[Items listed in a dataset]

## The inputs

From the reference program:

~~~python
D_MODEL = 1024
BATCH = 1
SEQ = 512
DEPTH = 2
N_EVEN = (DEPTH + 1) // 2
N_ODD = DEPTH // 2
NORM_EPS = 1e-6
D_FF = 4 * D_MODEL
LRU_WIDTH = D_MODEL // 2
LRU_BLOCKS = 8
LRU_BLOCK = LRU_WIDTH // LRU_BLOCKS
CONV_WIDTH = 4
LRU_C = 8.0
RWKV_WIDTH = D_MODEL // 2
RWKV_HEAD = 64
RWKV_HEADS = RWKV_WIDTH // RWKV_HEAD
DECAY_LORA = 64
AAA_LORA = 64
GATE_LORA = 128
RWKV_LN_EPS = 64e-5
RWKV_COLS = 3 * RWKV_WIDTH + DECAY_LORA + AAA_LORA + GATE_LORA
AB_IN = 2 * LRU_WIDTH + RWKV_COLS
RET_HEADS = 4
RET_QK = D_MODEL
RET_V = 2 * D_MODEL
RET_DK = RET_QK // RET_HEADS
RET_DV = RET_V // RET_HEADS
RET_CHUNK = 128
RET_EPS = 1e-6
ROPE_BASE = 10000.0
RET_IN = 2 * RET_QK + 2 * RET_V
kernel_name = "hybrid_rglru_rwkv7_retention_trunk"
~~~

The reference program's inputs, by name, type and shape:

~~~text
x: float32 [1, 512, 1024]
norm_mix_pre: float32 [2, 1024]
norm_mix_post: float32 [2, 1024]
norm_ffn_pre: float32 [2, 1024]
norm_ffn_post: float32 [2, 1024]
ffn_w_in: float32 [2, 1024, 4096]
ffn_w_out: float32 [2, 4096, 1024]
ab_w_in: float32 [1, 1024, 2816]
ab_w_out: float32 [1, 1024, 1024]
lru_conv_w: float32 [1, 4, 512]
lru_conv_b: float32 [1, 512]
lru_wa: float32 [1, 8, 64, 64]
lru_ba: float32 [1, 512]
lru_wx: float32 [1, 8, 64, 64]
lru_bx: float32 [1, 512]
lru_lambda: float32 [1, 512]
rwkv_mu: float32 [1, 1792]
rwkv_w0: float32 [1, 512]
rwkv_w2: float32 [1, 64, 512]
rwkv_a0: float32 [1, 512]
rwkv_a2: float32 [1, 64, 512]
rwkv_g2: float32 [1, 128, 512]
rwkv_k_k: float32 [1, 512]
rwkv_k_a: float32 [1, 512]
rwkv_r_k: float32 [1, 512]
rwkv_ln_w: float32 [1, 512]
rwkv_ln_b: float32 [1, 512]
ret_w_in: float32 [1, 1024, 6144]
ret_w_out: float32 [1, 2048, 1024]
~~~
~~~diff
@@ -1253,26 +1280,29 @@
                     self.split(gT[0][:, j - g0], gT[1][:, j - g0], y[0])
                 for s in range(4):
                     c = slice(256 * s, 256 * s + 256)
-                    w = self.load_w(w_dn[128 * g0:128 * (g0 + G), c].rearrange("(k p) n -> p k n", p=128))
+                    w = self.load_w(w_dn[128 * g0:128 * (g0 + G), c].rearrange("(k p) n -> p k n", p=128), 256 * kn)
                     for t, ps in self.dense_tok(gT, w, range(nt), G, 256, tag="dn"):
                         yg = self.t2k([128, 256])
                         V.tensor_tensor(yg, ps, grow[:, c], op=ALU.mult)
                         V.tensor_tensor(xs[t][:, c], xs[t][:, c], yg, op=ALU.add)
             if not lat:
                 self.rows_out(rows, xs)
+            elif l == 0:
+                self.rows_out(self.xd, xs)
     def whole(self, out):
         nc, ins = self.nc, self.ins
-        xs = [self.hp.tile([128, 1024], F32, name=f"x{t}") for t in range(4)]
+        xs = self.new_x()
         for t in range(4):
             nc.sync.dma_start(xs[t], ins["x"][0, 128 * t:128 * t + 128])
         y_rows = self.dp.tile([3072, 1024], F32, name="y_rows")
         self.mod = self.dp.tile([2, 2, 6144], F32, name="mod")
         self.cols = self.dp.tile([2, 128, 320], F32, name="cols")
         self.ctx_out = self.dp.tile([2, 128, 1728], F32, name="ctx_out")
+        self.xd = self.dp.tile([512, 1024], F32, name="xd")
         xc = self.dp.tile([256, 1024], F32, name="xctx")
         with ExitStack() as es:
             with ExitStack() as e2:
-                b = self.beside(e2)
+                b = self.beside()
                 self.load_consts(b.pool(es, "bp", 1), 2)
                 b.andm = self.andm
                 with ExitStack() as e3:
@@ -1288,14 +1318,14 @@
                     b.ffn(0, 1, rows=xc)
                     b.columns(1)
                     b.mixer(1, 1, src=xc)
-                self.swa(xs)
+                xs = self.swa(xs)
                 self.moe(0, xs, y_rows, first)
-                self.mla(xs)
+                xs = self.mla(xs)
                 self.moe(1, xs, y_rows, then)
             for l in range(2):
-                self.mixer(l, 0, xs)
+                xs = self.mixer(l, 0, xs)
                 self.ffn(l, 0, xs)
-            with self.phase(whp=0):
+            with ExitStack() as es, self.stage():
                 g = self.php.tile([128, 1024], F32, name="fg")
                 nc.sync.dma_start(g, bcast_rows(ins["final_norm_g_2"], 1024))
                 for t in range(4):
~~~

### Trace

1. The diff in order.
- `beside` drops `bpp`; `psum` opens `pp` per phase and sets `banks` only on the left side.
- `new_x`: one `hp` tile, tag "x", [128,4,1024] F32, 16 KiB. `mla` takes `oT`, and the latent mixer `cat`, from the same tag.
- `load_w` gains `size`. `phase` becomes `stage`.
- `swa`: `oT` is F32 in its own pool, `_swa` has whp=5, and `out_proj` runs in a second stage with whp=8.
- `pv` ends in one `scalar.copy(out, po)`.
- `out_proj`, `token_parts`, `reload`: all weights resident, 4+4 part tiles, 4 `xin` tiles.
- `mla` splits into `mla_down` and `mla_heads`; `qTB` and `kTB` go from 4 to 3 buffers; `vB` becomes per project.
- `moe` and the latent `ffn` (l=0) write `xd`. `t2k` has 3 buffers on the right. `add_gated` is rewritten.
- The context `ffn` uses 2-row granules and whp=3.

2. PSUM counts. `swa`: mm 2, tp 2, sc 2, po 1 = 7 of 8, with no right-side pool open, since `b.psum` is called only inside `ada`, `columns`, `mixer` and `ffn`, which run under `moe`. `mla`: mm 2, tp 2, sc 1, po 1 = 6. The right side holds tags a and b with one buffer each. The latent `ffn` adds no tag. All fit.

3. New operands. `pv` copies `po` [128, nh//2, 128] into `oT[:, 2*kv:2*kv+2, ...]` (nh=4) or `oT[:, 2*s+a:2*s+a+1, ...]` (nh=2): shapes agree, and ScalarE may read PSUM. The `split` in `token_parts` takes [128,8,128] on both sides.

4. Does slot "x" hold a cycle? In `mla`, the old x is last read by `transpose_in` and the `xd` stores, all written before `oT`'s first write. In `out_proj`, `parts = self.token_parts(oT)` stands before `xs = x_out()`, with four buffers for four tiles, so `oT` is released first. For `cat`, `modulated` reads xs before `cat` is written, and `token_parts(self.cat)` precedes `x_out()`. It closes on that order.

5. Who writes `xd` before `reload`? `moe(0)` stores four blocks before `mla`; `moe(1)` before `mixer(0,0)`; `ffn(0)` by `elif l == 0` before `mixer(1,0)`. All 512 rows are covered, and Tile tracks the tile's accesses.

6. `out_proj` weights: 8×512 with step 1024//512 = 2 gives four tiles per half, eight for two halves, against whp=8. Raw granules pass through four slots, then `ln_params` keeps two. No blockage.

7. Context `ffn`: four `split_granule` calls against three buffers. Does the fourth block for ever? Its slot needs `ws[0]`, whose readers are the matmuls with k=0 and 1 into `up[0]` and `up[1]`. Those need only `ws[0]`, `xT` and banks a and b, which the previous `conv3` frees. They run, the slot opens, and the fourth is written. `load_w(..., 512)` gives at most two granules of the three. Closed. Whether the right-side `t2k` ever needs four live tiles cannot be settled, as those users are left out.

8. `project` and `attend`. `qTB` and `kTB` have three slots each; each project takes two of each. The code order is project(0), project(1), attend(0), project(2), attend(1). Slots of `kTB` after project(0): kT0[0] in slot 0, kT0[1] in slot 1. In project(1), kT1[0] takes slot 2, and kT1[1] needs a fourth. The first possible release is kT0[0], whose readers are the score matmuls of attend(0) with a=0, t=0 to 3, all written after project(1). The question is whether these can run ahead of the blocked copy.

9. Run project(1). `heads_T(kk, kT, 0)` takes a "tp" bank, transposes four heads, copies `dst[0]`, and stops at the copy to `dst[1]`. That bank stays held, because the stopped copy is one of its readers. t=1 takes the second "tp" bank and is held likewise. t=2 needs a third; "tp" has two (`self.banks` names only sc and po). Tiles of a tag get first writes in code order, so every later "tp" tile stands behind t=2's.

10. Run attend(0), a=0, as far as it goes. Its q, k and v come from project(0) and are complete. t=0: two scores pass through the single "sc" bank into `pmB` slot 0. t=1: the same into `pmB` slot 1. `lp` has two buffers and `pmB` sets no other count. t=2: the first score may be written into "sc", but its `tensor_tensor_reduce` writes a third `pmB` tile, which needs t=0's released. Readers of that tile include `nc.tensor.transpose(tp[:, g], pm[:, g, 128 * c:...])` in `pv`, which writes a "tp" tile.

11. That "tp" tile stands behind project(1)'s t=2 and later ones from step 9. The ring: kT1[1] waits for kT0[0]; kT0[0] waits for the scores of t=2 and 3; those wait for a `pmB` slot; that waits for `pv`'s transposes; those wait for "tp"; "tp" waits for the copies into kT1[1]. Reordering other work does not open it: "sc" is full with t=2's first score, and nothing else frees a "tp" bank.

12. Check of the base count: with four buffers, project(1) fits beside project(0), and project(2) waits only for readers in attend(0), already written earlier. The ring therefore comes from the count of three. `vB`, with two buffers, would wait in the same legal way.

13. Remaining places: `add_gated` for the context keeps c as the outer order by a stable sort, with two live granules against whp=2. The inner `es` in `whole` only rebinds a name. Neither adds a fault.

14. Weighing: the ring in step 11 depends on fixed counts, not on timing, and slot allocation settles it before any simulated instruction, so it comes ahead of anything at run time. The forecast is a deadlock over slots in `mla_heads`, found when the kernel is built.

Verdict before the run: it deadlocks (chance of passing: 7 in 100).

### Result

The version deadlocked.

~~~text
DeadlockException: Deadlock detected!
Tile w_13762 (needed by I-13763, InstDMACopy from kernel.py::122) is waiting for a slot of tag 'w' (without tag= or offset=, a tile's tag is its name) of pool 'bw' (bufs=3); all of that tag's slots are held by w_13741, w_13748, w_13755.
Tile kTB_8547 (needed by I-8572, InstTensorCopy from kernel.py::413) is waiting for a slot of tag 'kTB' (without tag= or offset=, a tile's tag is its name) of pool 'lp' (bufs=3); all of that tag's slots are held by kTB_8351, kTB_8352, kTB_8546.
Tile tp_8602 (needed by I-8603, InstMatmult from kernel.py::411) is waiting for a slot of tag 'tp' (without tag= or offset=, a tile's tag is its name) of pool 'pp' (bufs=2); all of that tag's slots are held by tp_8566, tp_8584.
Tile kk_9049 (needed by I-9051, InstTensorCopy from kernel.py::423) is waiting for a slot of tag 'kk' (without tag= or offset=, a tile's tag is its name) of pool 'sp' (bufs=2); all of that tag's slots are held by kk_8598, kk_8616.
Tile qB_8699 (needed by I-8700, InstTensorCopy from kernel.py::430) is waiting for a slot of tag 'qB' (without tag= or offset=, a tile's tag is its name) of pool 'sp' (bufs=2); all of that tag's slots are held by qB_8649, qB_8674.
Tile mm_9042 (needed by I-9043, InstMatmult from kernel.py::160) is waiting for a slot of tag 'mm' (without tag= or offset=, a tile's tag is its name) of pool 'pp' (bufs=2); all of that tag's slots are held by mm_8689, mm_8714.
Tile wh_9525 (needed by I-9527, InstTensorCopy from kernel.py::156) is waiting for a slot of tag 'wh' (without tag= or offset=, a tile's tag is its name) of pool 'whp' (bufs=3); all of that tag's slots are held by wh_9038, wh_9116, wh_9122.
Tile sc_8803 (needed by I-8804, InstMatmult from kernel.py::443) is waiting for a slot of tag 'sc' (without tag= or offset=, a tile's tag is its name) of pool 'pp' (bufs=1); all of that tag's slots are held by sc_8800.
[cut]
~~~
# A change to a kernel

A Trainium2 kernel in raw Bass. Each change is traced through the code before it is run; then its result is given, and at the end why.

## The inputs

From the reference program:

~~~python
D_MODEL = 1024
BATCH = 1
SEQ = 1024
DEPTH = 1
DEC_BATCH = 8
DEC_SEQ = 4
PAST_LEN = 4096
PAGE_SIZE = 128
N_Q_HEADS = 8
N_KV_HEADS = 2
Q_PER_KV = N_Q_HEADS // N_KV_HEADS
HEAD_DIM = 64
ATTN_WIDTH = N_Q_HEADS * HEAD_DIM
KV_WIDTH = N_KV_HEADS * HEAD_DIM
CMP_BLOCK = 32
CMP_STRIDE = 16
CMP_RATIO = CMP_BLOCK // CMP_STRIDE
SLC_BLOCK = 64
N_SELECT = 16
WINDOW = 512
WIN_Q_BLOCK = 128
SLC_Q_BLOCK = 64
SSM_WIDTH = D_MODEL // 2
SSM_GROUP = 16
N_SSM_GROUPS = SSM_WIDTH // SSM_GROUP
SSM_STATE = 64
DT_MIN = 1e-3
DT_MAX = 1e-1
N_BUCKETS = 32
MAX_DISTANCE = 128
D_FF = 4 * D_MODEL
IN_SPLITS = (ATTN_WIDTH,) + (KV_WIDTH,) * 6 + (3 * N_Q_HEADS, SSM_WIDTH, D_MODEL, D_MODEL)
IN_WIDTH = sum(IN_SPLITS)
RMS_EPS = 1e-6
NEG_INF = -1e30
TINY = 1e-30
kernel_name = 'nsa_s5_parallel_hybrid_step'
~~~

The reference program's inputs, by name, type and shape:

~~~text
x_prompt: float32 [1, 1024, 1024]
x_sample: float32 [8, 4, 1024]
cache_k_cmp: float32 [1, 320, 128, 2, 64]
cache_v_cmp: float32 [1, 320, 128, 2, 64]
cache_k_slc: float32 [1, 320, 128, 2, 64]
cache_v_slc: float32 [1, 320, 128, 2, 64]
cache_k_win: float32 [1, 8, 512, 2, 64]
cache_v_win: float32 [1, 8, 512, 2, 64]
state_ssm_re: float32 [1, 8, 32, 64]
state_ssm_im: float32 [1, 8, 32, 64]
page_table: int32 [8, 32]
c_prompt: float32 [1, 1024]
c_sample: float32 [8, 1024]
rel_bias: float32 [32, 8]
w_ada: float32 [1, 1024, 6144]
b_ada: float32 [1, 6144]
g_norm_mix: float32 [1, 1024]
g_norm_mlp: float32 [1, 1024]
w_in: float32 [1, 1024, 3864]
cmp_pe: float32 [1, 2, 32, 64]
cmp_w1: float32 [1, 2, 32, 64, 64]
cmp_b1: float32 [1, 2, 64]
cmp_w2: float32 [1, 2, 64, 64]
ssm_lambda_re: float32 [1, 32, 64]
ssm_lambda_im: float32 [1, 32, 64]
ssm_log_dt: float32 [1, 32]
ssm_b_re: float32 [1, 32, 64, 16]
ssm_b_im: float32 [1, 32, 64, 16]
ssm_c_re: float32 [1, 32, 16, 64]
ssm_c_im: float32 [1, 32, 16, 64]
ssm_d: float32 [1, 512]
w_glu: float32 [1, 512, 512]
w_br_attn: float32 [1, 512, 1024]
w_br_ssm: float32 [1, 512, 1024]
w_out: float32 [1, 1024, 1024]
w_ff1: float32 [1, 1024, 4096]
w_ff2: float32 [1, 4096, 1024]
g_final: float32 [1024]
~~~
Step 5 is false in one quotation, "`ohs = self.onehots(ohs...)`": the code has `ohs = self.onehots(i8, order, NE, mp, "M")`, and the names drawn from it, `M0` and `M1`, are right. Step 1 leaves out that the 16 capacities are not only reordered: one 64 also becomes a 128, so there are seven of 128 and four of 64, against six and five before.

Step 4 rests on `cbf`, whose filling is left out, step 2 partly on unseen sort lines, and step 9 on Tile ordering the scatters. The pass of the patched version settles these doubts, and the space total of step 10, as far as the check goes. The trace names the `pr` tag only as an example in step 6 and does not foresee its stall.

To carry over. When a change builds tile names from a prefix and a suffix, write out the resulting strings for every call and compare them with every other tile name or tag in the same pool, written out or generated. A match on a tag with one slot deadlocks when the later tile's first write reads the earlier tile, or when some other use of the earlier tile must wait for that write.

### Exercise goal
Go through the data above and return each line containing the string "third".

### Answer to this task
9. Run project(1). `heads_T(kk, kT, 0)` takes a "tp" bank, transposes four heads, copies `dst[0]`, and stops at the copy to `dst[1]`. That bank stays held, because the stopped copy is one of its readers. t=1 takes the second "tp" bank and is held likewise. t=2 needs a third; "tp" has two (`self.banks` names only sc and po). Tiles of a tag get first writes in code order, so every later "tp" tile stands behind t=2's.
10. Run attend(0), a=0, as far as it goes. Its q, k and v come from project(0) and are complete. t=0: two scores pass through the single "sc" bank into `pmB` slot 0. t=1: the same into `pmB` slot 1. `lp` has two buffers and `pmB` sets no other count. t=2: the first score may be written into "sc", but its `tensor_tensor_reduce` writes a third `pmB` tile, which needs t=0's released. Readers of that tile include `nc.tensor.transpose(tp[:, g], pm[:, g, 128 * c:...])` in `pv`, which writes a "tp" tile.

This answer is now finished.